▶ [Assigned task]: Report back each line of the records that contains the string "fault".

▶ [Records to use]:
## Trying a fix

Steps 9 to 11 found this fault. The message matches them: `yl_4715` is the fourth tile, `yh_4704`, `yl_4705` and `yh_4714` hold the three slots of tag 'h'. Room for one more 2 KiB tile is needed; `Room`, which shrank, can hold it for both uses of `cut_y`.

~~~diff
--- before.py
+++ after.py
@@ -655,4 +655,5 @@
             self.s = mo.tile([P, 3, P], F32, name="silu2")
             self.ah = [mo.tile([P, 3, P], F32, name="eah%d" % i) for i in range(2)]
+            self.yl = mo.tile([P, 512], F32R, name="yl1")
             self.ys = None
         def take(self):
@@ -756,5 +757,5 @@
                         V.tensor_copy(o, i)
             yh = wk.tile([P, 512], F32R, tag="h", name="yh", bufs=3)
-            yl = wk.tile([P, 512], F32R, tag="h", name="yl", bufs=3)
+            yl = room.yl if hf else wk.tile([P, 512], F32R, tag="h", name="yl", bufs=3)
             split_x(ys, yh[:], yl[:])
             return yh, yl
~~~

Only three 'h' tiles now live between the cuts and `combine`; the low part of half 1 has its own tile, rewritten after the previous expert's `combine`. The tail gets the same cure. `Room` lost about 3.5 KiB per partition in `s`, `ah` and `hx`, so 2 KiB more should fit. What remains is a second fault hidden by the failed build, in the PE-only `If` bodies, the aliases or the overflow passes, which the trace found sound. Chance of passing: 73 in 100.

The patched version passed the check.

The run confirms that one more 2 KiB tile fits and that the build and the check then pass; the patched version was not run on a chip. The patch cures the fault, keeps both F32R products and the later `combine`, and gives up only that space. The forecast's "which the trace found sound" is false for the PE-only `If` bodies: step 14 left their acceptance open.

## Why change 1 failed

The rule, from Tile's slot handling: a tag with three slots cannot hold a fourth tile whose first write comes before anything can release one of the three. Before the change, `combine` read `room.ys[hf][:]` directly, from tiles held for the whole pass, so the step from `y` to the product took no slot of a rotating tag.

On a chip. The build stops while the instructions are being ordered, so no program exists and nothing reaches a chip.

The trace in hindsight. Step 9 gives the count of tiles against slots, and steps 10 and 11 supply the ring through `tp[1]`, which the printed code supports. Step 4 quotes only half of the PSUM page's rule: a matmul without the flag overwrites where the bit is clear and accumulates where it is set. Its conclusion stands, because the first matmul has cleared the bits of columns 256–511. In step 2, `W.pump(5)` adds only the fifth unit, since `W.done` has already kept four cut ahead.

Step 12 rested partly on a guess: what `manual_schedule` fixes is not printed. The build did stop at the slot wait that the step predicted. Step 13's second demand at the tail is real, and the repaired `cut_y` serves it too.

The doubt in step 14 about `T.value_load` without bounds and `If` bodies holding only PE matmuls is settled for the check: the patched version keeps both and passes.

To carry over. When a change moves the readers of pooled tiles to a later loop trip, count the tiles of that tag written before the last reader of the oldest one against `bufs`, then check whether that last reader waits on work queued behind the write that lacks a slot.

▶ [Task answer]:
Steps 9 to 11 found this fault. The message matches them: `yl_4715` is the fourth tile, `yh_4704`, `yl_4705` and `yh_4714` hold the three slots of tag 'h'. Room for one more 2 KiB tile is needed; `Room`, which shrank, can hold it for both uses of `cut_y`.
Only three 'h' tiles now live between the cuts and `combine`; the low part of half 1 has its own tile, rewritten after the previous expert's `combine`. The tail gets the same cure. `Room` lost about 3.5 KiB per partition in `s`, `ah` and `hx`, so 2 KiB more should fit. What remains is a second fault hidden by the failed build, in the PE-only `If` bodies, the aliases or the overflow passes, which the trace found sound. Chance of passing: 73 in 100.
The run confirms that one more 2 KiB tile fits and that the build and the check then pass; the patched version was not run on a chip. The patch cures the fault, keeps both F32R products and the later `combine`, and gives up only that space. The forecast's "which the trace found sound" is false for the PE-only `If` bodies: step 14 left their acceptance open.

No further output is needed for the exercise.